──────── Data to use

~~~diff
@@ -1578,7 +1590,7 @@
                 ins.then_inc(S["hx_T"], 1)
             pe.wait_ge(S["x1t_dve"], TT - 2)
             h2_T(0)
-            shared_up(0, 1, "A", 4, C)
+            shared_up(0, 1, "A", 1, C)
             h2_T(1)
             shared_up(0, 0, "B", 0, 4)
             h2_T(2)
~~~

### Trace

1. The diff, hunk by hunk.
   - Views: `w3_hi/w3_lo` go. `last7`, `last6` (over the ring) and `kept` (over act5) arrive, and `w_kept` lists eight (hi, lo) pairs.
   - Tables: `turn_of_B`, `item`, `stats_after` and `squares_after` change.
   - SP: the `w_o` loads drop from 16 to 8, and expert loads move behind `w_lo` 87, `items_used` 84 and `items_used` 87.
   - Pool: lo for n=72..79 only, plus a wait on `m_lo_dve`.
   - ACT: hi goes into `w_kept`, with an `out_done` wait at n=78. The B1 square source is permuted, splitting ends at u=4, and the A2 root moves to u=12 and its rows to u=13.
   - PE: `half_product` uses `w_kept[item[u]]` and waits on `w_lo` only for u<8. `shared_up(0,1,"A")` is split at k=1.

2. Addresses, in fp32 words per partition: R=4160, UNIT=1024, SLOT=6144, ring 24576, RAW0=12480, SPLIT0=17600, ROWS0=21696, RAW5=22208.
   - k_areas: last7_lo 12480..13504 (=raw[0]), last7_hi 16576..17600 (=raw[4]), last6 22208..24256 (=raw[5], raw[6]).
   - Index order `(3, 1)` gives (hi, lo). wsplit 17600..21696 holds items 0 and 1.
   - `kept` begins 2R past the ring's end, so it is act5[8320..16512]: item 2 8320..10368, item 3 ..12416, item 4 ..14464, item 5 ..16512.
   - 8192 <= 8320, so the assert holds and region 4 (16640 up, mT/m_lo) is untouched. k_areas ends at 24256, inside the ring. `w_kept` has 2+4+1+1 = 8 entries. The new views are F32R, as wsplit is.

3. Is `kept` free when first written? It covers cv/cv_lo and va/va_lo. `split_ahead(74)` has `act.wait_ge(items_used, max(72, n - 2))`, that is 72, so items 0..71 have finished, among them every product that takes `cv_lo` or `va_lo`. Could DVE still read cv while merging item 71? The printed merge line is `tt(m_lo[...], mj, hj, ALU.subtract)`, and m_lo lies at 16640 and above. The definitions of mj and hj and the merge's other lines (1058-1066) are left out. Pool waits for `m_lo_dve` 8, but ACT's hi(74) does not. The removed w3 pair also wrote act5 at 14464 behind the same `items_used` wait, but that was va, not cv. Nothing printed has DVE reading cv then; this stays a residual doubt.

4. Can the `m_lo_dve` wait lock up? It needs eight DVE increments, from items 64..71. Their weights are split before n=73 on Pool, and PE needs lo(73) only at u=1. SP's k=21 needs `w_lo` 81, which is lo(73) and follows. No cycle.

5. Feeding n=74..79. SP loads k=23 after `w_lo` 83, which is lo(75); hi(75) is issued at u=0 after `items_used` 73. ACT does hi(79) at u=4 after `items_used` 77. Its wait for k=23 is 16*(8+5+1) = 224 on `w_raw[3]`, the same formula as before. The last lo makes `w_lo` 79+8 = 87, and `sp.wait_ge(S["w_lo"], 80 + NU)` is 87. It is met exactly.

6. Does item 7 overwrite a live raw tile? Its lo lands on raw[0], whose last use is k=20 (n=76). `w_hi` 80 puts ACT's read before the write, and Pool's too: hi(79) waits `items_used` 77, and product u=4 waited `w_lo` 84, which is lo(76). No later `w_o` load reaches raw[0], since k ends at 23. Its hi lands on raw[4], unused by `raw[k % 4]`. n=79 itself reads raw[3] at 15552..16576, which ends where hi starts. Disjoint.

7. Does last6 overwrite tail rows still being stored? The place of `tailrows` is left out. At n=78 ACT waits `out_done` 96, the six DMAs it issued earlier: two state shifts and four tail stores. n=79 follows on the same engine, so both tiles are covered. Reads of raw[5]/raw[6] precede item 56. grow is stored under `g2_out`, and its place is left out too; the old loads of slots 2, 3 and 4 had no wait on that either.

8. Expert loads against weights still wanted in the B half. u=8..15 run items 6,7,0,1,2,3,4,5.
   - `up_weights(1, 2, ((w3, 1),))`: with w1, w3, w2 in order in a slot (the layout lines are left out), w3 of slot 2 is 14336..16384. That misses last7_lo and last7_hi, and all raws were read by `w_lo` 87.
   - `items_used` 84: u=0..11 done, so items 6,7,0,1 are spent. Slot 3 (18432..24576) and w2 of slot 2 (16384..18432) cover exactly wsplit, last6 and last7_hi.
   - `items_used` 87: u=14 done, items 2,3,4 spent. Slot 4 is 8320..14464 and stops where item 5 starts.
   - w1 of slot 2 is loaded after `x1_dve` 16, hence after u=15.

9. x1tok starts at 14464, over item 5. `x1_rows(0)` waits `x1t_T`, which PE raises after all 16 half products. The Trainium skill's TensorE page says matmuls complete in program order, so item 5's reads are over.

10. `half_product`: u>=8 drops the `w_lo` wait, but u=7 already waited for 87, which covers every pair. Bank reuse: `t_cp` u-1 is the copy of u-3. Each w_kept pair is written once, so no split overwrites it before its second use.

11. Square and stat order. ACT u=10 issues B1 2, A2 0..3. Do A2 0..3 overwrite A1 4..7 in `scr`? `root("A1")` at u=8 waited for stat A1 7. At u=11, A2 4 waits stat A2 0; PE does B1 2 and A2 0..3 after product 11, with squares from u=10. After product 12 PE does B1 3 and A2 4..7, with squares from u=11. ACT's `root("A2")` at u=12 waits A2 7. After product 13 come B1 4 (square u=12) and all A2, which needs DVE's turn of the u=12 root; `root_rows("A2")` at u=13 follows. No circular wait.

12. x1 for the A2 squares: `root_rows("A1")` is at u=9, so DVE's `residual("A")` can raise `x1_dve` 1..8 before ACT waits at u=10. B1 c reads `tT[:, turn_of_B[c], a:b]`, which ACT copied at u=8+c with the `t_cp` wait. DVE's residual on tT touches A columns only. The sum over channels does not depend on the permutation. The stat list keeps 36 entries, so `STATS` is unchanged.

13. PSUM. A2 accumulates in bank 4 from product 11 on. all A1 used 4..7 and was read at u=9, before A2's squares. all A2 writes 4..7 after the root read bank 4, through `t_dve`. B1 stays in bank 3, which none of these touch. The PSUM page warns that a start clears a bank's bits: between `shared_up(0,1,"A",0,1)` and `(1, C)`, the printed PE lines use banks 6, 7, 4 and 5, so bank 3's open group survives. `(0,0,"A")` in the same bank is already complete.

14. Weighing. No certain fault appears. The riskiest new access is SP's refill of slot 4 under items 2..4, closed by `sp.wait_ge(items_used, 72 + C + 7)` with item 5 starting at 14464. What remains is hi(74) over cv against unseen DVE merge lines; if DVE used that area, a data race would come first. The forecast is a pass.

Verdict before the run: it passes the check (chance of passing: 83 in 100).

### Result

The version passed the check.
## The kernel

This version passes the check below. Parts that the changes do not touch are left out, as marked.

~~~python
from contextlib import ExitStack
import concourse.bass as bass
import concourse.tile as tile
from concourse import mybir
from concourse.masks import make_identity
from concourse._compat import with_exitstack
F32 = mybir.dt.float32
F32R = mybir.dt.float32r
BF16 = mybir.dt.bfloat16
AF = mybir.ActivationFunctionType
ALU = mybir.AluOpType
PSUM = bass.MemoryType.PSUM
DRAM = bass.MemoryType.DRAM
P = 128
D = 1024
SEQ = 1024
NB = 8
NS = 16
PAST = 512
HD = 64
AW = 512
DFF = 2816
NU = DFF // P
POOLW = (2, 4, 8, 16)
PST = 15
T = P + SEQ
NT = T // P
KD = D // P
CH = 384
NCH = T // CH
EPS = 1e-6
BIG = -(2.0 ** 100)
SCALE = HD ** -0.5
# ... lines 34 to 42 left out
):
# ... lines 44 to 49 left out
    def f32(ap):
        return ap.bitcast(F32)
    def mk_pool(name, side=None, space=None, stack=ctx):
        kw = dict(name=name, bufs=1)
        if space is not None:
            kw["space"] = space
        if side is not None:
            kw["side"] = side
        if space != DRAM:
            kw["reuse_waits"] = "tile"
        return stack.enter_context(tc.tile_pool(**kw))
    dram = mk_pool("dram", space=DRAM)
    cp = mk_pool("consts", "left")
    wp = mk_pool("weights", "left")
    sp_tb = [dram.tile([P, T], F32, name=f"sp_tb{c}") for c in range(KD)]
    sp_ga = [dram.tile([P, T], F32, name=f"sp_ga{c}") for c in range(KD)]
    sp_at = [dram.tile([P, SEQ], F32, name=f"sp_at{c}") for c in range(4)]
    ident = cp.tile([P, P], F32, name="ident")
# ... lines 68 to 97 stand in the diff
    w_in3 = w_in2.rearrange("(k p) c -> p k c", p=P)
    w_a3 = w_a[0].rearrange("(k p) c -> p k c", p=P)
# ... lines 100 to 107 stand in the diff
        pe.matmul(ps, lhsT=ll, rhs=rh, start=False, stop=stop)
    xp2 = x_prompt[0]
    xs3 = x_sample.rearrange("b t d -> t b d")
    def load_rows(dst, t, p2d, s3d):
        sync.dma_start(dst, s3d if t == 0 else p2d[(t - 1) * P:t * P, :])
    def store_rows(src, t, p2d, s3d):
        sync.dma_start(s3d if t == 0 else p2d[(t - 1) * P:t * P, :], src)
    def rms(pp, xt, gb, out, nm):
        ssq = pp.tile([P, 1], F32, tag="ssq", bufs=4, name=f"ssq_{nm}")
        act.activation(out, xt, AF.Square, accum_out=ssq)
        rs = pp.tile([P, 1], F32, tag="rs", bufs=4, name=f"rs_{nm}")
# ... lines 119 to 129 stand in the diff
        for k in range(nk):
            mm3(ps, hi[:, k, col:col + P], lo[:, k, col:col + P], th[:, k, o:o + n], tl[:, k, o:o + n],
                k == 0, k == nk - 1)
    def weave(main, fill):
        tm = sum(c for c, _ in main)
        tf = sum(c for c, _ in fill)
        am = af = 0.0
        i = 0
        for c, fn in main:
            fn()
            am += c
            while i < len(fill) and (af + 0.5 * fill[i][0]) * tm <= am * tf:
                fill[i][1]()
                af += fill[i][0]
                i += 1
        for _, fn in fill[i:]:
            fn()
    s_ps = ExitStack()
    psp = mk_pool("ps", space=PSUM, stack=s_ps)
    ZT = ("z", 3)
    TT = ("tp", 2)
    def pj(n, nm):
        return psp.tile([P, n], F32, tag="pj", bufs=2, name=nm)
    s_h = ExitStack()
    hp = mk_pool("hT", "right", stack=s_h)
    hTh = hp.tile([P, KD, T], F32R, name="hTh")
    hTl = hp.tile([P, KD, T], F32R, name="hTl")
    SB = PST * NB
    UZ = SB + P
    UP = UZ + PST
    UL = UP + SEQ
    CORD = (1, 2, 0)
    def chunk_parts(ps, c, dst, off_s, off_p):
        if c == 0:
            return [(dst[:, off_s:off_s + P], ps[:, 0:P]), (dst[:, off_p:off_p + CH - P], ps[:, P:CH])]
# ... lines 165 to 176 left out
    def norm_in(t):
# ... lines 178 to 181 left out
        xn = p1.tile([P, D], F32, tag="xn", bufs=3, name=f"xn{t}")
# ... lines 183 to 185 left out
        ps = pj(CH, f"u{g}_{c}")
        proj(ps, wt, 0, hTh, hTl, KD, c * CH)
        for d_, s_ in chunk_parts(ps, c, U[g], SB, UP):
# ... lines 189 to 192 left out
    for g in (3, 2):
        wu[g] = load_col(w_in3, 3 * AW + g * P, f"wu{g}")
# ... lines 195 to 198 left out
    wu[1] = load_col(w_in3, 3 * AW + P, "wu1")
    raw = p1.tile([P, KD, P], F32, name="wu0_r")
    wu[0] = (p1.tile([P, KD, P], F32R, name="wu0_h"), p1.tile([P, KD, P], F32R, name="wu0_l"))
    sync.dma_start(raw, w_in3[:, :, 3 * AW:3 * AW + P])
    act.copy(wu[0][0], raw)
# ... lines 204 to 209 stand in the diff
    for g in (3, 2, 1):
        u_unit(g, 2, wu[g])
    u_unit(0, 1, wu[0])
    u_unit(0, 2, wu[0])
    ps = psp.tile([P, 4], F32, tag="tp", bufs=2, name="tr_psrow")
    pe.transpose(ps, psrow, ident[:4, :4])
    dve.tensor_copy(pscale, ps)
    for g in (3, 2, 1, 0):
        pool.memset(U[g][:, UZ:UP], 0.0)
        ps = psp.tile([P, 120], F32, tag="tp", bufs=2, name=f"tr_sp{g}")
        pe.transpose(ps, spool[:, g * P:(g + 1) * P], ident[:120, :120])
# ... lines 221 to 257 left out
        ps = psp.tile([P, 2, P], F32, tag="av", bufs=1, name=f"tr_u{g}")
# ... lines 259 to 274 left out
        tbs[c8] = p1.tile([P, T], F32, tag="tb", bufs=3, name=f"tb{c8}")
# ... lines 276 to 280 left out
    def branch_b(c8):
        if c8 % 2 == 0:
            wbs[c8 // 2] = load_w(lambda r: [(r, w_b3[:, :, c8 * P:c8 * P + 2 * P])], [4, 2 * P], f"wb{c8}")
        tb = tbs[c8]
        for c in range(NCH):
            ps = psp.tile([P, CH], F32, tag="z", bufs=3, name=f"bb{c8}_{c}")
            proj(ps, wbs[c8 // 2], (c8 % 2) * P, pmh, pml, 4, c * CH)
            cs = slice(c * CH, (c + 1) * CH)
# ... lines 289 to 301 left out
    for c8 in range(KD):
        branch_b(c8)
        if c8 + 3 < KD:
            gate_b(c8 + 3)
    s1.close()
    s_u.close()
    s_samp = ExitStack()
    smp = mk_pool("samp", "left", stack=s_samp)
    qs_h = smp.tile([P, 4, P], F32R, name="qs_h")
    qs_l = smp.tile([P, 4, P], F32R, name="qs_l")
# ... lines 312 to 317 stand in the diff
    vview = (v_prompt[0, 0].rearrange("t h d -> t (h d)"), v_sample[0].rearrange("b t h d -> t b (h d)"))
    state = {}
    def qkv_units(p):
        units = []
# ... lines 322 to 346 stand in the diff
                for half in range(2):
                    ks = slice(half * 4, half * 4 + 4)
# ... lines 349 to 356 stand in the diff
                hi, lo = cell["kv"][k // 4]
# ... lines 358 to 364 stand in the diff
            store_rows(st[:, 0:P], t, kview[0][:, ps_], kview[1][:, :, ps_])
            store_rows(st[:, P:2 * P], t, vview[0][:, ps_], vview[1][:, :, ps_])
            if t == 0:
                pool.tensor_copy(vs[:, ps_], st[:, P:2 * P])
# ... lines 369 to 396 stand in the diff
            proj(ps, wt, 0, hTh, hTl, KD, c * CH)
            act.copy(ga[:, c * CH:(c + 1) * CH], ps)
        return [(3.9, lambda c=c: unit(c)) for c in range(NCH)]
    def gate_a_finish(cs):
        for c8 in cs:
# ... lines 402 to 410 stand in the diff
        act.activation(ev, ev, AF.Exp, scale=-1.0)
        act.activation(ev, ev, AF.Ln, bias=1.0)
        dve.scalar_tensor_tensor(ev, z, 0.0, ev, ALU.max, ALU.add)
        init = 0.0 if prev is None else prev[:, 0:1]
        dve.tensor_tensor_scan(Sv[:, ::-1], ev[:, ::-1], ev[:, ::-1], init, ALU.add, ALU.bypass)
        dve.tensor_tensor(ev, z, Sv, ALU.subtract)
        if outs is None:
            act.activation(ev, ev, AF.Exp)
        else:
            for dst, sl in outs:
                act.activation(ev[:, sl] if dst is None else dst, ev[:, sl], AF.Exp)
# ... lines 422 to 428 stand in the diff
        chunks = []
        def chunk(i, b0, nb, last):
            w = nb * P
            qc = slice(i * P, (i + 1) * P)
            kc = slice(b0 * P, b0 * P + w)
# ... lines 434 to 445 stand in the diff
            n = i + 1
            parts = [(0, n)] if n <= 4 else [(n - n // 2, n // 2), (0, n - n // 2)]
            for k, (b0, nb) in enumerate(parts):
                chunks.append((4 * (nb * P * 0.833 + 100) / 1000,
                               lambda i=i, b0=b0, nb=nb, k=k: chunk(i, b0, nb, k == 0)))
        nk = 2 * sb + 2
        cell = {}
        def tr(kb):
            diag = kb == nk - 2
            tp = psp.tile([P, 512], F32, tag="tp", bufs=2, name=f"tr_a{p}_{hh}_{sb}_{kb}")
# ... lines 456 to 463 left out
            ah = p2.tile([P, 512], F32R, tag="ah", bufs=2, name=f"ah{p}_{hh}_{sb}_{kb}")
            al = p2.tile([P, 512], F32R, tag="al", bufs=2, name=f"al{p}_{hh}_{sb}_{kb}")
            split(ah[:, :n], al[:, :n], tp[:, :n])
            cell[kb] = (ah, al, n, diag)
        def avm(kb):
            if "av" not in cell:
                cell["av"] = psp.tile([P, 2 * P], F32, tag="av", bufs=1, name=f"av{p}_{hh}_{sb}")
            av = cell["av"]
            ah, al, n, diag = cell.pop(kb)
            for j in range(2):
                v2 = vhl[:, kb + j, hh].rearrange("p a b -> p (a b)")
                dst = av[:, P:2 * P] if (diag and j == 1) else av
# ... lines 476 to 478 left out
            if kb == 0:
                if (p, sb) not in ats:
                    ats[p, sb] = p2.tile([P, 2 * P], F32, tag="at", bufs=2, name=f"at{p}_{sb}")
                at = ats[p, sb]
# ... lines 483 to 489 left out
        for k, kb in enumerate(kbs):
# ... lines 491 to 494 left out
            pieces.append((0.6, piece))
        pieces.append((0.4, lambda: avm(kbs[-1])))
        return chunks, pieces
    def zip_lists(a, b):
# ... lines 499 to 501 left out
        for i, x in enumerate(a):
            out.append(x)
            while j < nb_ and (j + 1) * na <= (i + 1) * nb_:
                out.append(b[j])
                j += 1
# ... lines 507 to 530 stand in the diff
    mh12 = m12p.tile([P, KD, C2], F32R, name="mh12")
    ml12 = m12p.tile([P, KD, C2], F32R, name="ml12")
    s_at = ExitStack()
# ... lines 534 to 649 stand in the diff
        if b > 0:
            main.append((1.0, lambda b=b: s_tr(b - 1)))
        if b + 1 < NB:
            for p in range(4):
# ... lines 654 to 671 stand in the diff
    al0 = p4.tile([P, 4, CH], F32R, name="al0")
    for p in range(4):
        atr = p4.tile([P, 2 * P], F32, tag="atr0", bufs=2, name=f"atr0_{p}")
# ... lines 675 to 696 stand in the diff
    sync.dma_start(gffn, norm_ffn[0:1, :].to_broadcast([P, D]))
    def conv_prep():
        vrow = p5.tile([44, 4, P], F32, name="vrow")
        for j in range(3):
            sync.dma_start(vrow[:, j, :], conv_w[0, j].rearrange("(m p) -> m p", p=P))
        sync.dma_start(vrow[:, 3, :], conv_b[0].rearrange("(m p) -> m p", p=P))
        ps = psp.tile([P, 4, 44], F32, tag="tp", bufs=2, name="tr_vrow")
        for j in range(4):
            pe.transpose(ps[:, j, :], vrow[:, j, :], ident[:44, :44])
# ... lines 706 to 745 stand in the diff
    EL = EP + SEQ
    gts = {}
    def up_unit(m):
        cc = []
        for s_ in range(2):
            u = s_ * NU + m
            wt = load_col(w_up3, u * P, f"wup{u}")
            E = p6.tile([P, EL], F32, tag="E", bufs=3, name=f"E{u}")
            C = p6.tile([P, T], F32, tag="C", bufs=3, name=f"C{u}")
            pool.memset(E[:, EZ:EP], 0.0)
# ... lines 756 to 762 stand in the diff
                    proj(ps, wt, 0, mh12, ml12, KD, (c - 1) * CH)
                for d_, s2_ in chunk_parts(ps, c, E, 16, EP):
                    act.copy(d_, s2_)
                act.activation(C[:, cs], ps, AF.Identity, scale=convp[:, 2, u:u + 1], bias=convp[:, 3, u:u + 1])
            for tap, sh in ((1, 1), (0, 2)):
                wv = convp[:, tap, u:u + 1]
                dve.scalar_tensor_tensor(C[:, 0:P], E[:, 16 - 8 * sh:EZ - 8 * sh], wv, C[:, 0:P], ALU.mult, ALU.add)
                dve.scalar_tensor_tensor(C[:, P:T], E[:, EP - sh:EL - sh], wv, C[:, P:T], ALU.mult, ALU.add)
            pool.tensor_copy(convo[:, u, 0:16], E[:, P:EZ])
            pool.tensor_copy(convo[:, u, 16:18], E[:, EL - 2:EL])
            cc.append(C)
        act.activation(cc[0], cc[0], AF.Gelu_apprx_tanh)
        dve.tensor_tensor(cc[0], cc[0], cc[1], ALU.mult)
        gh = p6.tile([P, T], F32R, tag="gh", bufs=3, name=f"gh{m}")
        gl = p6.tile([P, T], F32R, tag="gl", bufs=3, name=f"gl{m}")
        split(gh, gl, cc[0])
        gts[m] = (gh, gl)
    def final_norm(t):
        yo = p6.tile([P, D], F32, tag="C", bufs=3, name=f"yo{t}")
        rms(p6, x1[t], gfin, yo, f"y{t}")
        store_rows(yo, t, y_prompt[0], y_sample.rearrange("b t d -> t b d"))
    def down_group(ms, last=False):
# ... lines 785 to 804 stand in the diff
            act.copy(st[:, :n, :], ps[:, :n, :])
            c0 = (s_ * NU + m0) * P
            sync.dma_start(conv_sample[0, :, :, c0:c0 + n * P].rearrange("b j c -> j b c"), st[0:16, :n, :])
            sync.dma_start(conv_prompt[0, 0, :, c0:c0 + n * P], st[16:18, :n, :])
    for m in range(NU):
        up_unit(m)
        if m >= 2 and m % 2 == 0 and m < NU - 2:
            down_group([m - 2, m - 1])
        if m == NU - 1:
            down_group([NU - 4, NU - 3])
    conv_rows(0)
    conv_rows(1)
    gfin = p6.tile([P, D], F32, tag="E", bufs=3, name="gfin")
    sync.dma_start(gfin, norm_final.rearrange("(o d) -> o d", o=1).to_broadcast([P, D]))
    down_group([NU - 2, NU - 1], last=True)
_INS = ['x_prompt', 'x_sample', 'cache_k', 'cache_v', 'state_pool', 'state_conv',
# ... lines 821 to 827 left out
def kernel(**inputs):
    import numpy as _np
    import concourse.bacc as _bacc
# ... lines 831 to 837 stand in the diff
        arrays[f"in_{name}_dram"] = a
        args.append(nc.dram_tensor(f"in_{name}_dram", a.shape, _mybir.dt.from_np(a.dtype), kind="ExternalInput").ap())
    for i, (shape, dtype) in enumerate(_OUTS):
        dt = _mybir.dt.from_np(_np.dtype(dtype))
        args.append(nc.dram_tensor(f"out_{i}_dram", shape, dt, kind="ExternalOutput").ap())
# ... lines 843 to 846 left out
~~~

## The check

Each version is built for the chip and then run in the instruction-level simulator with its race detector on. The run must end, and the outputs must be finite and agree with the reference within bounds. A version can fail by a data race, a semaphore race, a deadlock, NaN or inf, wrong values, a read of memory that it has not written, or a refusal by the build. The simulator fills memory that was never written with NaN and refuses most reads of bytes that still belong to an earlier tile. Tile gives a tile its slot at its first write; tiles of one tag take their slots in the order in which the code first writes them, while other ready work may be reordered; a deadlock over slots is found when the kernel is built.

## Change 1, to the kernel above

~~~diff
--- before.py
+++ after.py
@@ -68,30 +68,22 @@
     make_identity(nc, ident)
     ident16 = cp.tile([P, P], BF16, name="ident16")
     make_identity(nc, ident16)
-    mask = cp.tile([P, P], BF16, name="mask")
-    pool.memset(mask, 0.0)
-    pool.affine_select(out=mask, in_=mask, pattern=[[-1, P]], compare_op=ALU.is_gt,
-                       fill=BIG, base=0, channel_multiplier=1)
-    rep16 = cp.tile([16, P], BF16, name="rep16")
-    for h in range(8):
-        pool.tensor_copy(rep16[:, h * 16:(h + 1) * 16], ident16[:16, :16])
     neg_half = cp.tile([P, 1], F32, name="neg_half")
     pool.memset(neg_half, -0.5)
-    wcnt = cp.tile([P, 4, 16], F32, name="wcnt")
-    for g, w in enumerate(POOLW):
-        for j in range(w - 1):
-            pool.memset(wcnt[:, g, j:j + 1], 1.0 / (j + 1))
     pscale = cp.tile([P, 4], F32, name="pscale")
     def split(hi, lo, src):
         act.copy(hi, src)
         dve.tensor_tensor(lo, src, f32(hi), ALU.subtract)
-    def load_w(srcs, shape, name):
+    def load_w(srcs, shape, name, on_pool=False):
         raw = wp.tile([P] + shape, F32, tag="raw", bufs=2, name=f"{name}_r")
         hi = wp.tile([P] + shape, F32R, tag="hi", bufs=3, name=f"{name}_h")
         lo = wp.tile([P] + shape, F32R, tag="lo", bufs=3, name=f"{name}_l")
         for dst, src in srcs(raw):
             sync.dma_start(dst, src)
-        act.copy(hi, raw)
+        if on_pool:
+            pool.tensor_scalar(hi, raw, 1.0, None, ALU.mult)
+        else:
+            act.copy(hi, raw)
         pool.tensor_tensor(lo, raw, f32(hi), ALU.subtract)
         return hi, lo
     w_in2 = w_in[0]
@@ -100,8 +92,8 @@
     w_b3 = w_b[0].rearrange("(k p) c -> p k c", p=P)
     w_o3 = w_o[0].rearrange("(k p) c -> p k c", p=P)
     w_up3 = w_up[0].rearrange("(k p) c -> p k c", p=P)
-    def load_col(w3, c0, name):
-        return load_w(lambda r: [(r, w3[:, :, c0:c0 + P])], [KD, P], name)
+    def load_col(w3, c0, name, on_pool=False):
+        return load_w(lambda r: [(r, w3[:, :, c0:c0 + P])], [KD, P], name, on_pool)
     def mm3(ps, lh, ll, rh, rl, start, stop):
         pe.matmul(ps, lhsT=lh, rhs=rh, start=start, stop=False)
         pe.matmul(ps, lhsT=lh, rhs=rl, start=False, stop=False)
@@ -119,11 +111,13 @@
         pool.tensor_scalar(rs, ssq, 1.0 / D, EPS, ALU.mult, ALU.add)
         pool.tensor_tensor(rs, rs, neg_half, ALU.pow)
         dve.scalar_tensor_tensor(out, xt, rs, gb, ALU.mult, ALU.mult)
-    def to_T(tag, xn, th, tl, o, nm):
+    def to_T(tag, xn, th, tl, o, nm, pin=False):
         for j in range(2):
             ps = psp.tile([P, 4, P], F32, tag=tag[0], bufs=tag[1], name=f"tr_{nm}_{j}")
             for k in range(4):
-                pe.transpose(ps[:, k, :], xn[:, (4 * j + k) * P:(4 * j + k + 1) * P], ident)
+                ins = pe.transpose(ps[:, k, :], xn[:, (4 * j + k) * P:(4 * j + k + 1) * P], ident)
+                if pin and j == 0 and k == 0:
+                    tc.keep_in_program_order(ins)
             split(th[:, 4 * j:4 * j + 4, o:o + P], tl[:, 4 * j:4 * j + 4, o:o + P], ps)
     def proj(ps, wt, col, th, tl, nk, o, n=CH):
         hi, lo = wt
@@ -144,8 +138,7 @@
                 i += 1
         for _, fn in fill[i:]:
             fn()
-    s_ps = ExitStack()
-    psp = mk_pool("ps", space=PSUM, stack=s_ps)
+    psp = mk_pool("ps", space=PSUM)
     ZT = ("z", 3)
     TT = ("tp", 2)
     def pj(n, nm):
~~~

────────────────

Check each line above for the string "holds" and copy those that have it.

   - Index order `(3, 1)` gives (hi, lo). wsplit 17600..21696 holds items 0 and 1.
   - 8192 <= 8320, so the assert holds and region 4 (16640 up, mT/m_lo) is untouched. k_areas ends at 24256, inside the ring. `w_kept` has 2+4+1+1 = 8 entries. The new views are F32R, as wsplit is.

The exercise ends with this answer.